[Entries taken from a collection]
# # # # # # #

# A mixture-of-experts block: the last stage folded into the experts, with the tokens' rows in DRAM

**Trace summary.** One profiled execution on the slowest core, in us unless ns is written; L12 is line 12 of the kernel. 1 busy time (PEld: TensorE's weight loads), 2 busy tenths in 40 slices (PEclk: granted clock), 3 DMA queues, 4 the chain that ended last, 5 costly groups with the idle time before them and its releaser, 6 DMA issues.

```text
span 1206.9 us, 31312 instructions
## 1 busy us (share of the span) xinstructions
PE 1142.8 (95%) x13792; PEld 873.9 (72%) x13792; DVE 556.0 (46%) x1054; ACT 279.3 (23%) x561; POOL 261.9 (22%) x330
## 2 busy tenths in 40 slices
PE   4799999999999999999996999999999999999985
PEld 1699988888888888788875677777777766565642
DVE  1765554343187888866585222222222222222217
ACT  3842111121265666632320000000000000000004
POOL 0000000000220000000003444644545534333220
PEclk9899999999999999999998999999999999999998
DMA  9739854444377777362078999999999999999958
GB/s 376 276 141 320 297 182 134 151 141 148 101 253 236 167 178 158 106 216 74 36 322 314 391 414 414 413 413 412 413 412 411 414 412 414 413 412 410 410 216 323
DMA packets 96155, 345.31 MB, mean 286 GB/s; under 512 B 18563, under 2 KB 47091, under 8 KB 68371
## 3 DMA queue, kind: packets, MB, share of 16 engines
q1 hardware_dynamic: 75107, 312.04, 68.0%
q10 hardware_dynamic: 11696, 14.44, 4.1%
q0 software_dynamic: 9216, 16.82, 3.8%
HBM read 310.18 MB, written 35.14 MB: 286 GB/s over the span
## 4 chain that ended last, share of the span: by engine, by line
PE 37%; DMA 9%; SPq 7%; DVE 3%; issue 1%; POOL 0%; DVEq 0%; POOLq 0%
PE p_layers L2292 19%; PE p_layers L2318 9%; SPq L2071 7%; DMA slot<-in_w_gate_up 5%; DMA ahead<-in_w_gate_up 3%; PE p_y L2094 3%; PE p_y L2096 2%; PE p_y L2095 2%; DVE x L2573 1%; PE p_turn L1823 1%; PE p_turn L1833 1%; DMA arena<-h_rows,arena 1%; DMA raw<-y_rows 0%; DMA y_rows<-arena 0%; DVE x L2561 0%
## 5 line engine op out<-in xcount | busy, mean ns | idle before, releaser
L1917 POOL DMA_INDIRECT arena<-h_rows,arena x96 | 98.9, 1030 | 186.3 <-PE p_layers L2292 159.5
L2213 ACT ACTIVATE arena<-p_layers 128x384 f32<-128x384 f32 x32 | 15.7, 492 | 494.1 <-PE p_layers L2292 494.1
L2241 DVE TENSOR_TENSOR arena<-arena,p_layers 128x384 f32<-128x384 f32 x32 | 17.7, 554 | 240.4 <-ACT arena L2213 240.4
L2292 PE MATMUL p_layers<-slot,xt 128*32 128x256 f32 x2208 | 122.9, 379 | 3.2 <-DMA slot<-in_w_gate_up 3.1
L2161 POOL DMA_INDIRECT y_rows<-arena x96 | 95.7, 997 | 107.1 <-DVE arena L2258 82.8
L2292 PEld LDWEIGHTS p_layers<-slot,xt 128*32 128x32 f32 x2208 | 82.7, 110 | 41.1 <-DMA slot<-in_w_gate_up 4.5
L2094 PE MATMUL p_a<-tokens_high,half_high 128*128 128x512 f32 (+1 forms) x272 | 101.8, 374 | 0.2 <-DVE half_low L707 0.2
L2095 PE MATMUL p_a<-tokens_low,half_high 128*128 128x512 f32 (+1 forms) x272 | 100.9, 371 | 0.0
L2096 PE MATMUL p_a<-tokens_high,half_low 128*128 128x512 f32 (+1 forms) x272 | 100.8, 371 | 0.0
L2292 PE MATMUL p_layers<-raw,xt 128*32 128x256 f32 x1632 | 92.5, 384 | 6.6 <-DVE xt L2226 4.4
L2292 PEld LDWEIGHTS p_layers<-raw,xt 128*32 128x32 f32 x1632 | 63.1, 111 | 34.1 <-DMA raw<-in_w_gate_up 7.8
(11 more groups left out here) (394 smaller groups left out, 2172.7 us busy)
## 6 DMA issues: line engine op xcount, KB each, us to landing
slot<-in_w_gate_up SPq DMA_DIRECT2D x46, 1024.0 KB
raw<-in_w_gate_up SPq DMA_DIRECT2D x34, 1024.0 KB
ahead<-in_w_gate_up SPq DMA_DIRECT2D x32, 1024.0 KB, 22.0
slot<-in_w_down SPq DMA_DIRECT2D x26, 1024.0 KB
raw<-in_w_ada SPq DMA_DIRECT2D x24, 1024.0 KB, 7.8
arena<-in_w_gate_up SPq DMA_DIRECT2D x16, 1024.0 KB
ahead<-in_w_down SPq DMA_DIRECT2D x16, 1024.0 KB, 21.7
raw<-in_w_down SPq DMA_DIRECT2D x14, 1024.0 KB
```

# # # # # # #

What you will do:
Down to the last line, retype the entries above exactly.

Answer section:
# A mixture-of-experts block: the last stage folded into the experts, with the tokens' rows in DRAM

**Trace summary.** One profiled execution on the slowest core, in us unless ns is written; L12 is line 12 of the kernel. 1 busy time (PEld: TensorE's weight loads), 2 busy tenths in 40 slices (PEclk: granted clock), 3 DMA queues, 4 the chain that ended last, 5 costly groups with the idle time before them and its releaser, 6 DMA issues.

```text
span 1206.9 us, 31312 instructions
## 1 busy us (share of the span) xinstructions
PE 1142.8 (95%) x13792; PEld 873.9 (72%) x13792; DVE 556.0 (46%) x1054; ACT 279.3 (23%) x561; POOL 261.9 (22%) x330
## 2 busy tenths in 40 slices
PE   4799999999999999999996999999999999999985
PEld 1699988888888888788875677777777766565642
DVE  1765554343187888866585222222222222222217
ACT  3842111121265666632320000000000000000004
POOL 0000000000220000000003444644545534333220
PEclk9899999999999999999998999999999999999998
DMA  9739854444377777362078999999999999999958
GB/s 376 276 141 320 297 182 134 151 141 148 101 253 236 167 178 158 106 216 74 36 322 314 391 414 414 413 413 412 413 412 411 414 412 414 413 412 410 410 216 323
DMA packets 96155, 345.31 MB, mean 286 GB/s; under 512 B 18563, under 2 KB 47091, under 8 KB 68371
## 3 DMA queue, kind: packets, MB, share of 16 engines
q1 hardware_dynamic: 75107, 312.04, 68.0%
q10 hardware_dynamic: 11696, 14.44, 4.1%
q0 software_dynamic: 9216, 16.82, 3.8%
HBM read 310.18 MB, written 35.14 MB: 286 GB/s over the span
## 4 chain that ended last, share of the span: by engine, by line
PE 37%; DMA 9%; SPq 7%; DVE 3%; issue 1%; POOL 0%; DVEq 0%; POOLq 0%
PE p_layers L2292 19%; PE p_layers L2318 9%; SPq L2071 7%; DMA slot<-in_w_gate_up 5%; DMA ahead<-in_w_gate_up 3%; PE p_y L2094 3%; PE p_y L2096 2%; PE p_y L2095 2%; DVE x L2573 1%; PE p_turn L1823 1%; PE p_turn L1833 1%; DMA arena<-h_rows,arena 1%; DMA raw<-y_rows 0%; DMA y_rows<-arena 0%; DVE x L2561 0%
## 5 line engine op out<-in xcount | busy, mean ns | idle before, releaser
L1917 POOL DMA_INDIRECT arena<-h_rows,arena x96 | 98.9, 1030 | 186.3 <-PE p_layers L2292 159.5
L2213 ACT ACTIVATE arena<-p_layers 128x384 f32<-128x384 f32 x32 | 15.7, 492 | 494.1 <-PE p_layers L2292 494.1
L2241 DVE TENSOR_TENSOR arena<-arena,p_layers 128x384 f32<-128x384 f32 x32 | 17.7, 554 | 240.4 <-ACT arena L2213 240.4
L2292 PE MATMUL p_layers<-slot,xt 128*32 128x256 f32 x2208 | 122.9, 379 | 3.2 <-DMA slot<-in_w_gate_up 3.1
L2161 POOL DMA_INDIRECT y_rows<-arena x96 | 95.7, 997 | 107.1 <-DVE arena L2258 82.8
L2292 PEld LDWEIGHTS p_layers<-slot,xt 128*32 128x32 f32 x2208 | 82.7, 110 | 41.1 <-DMA slot<-in_w_gate_up 4.5
L2094 PE MATMUL p_a<-tokens_high,half_high 128*128 128x512 f32 (+1 forms) x272 | 101.8, 374 | 0.2 <-DVE half_low L707 0.2
L2095 PE MATMUL p_a<-tokens_low,half_high 128*128 128x512 f32 (+1 forms) x272 | 100.9, 371 | 0.0
L2096 PE MATMUL p_a<-tokens_high,half_low 128*128 128x512 f32 (+1 forms) x272 | 100.8, 371 | 0.0
L2292 PE MATMUL p_layers<-raw,xt 128*32 128x256 f32 x1632 | 92.5, 384 | 6.6 <-DVE xt L2226 4.4
L2292 PEld LDWEIGHTS p_layers<-raw,xt 128*32 128x32 f32 x1632 | 63.1, 111 | 34.1 <-DMA raw<-in_w_gate_up 7.8
(11 more groups left out here) (394 smaller groups left out, 2172.7 us busy)
## 6 DMA issues: line engine op xcount, KB each, us to landing
slot<-in_w_gate_up SPq DMA_DIRECT2D x46, 1024.0 KB
raw<-in_w_gate_up SPq DMA_DIRECT2D x34, 1024.0 KB
ahead<-in_w_gate_up SPq DMA_DIRECT2D x32, 1024.0 KB, 22.0
slot<-in_w_down SPq DMA_DIRECT2D x26, 1024.0 KB
raw<-in_w_ada SPq DMA_DIRECT2D x24, 1024.0 KB, 7.8
arena<-in_w_gate_up SPq DMA_DIRECT2D x16, 1024.0 KB
ahead<-in_w_down SPq DMA_DIRECT2D x16, 1024.0 KB, 21.7
raw<-in_w_down SPq DMA_DIRECT2D x14, 1024.0 KB
```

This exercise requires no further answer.